● About this task
Only lines with the word "noise" are needed; collect each of them from the listing below.

******************************

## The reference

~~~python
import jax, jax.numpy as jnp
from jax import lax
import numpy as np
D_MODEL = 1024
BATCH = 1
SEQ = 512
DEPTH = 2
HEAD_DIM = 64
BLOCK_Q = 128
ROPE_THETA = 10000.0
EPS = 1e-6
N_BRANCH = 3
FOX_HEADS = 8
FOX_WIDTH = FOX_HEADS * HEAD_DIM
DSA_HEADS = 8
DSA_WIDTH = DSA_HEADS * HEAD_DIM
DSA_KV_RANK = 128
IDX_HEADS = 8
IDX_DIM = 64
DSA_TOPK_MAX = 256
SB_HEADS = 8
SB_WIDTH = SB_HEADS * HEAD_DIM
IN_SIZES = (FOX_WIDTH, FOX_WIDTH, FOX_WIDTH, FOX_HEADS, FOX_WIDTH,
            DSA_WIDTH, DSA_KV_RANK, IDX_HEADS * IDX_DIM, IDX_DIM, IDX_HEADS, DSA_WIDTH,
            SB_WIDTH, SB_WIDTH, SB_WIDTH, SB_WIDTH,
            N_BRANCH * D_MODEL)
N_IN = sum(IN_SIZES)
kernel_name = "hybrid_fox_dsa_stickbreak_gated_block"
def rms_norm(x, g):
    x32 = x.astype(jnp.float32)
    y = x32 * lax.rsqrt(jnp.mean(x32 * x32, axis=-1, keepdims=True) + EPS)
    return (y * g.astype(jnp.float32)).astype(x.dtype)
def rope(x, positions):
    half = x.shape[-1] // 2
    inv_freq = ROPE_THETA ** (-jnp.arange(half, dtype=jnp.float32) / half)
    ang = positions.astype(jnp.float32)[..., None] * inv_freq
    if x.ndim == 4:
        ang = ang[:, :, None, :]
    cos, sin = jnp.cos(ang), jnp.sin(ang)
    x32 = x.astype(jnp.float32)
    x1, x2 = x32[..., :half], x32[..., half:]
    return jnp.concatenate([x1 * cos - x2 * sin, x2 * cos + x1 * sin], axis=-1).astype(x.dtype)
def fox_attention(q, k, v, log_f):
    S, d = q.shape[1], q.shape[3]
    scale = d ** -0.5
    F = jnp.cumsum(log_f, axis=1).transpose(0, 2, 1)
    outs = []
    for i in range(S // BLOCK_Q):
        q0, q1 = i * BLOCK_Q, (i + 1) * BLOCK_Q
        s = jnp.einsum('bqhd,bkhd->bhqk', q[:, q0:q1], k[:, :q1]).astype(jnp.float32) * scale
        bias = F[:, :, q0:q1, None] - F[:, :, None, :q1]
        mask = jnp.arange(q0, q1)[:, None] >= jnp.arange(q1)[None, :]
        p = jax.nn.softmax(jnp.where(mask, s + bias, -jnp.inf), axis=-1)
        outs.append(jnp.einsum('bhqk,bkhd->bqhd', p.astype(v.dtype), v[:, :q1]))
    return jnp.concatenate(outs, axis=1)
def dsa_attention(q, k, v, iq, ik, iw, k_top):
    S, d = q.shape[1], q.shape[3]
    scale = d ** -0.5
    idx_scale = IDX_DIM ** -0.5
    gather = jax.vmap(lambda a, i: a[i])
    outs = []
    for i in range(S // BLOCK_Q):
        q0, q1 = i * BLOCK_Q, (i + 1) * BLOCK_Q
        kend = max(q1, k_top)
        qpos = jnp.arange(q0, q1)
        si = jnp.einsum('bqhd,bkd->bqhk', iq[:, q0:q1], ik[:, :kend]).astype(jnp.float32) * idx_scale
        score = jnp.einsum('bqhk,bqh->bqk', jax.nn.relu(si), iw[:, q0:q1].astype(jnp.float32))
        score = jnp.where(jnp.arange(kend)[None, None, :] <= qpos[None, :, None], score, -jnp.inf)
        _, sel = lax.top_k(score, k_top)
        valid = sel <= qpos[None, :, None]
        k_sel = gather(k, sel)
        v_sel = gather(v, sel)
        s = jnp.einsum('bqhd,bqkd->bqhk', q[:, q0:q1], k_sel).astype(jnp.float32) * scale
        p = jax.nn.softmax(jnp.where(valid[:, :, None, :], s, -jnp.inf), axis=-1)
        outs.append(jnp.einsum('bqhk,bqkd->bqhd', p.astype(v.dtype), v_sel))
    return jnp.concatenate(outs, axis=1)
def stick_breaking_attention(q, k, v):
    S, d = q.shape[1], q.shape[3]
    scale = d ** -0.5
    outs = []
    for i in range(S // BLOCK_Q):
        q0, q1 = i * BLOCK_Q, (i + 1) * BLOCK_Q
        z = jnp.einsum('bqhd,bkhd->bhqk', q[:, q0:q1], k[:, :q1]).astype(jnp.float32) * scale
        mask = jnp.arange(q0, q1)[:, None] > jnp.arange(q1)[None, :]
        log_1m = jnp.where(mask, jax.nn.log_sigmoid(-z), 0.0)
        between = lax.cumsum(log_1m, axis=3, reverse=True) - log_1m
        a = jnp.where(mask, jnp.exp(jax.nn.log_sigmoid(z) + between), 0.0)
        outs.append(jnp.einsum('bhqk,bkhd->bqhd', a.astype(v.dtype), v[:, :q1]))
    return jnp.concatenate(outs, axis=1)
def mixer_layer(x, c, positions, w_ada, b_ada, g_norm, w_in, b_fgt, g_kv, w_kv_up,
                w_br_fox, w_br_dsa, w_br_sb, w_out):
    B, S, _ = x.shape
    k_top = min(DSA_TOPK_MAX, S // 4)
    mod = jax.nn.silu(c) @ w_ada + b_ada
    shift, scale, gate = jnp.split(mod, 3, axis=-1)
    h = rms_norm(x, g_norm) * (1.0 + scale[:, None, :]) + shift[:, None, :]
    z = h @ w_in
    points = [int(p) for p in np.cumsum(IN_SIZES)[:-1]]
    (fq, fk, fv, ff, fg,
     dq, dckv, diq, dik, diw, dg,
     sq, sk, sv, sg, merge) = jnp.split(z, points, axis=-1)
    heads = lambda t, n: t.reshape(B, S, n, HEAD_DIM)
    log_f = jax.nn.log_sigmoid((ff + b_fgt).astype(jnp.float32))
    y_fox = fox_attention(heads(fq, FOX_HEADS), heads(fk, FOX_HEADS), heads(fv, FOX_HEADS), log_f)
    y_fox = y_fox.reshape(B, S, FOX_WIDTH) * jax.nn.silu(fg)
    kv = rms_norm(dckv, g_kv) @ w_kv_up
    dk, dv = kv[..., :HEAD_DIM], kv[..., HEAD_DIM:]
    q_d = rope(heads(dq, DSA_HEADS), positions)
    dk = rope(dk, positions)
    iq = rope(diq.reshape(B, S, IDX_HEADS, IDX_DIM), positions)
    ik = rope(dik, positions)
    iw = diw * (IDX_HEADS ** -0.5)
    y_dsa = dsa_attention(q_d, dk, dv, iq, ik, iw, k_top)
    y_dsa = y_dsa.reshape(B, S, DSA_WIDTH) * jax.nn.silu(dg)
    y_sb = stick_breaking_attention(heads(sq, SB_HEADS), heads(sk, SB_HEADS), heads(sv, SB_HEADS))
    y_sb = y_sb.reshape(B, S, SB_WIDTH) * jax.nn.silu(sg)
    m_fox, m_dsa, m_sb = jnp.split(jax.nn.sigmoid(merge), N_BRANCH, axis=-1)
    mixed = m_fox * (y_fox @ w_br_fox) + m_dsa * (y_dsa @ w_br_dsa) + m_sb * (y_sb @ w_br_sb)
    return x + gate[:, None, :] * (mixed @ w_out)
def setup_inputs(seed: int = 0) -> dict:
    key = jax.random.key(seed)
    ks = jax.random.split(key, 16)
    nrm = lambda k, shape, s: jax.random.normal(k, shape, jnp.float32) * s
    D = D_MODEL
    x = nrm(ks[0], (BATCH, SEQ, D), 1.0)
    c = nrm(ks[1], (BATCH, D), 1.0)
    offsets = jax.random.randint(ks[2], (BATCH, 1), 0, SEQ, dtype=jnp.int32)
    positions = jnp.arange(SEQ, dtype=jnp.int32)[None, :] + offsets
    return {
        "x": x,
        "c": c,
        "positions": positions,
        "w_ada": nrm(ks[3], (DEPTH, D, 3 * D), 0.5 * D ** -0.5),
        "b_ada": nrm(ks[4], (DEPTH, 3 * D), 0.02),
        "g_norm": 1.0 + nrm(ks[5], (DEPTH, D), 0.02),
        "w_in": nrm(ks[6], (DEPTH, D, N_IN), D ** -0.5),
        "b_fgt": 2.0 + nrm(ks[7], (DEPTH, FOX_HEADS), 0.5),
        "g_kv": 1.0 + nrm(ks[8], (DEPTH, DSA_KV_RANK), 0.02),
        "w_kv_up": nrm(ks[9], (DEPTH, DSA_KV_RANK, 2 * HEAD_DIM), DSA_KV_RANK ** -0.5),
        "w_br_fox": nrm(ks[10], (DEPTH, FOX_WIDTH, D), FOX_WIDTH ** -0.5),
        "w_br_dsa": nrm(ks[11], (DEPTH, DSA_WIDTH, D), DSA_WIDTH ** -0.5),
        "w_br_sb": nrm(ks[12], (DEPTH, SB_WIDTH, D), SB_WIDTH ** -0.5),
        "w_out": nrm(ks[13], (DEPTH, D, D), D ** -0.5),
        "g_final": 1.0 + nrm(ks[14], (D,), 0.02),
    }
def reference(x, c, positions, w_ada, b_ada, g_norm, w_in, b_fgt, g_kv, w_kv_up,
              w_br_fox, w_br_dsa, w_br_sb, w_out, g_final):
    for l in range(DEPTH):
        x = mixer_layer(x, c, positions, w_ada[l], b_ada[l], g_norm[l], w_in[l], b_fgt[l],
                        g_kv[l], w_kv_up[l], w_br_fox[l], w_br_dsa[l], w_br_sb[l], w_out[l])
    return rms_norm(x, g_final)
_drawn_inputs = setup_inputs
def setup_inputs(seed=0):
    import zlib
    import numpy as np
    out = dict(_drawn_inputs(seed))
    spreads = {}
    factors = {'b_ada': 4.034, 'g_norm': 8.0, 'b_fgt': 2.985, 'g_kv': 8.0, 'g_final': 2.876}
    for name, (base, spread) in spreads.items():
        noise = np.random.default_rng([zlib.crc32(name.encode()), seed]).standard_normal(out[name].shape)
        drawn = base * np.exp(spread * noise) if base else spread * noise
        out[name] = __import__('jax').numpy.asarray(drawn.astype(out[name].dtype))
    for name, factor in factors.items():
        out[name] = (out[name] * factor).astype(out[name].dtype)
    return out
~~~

******************************

● Answer for this exercise
        noise = np.random.default_rng([zlib.crc32(name.encode()), seed]).standard_normal(out[name].shape)
        drawn = base * np.exp(spread * noise) if base else spread * noise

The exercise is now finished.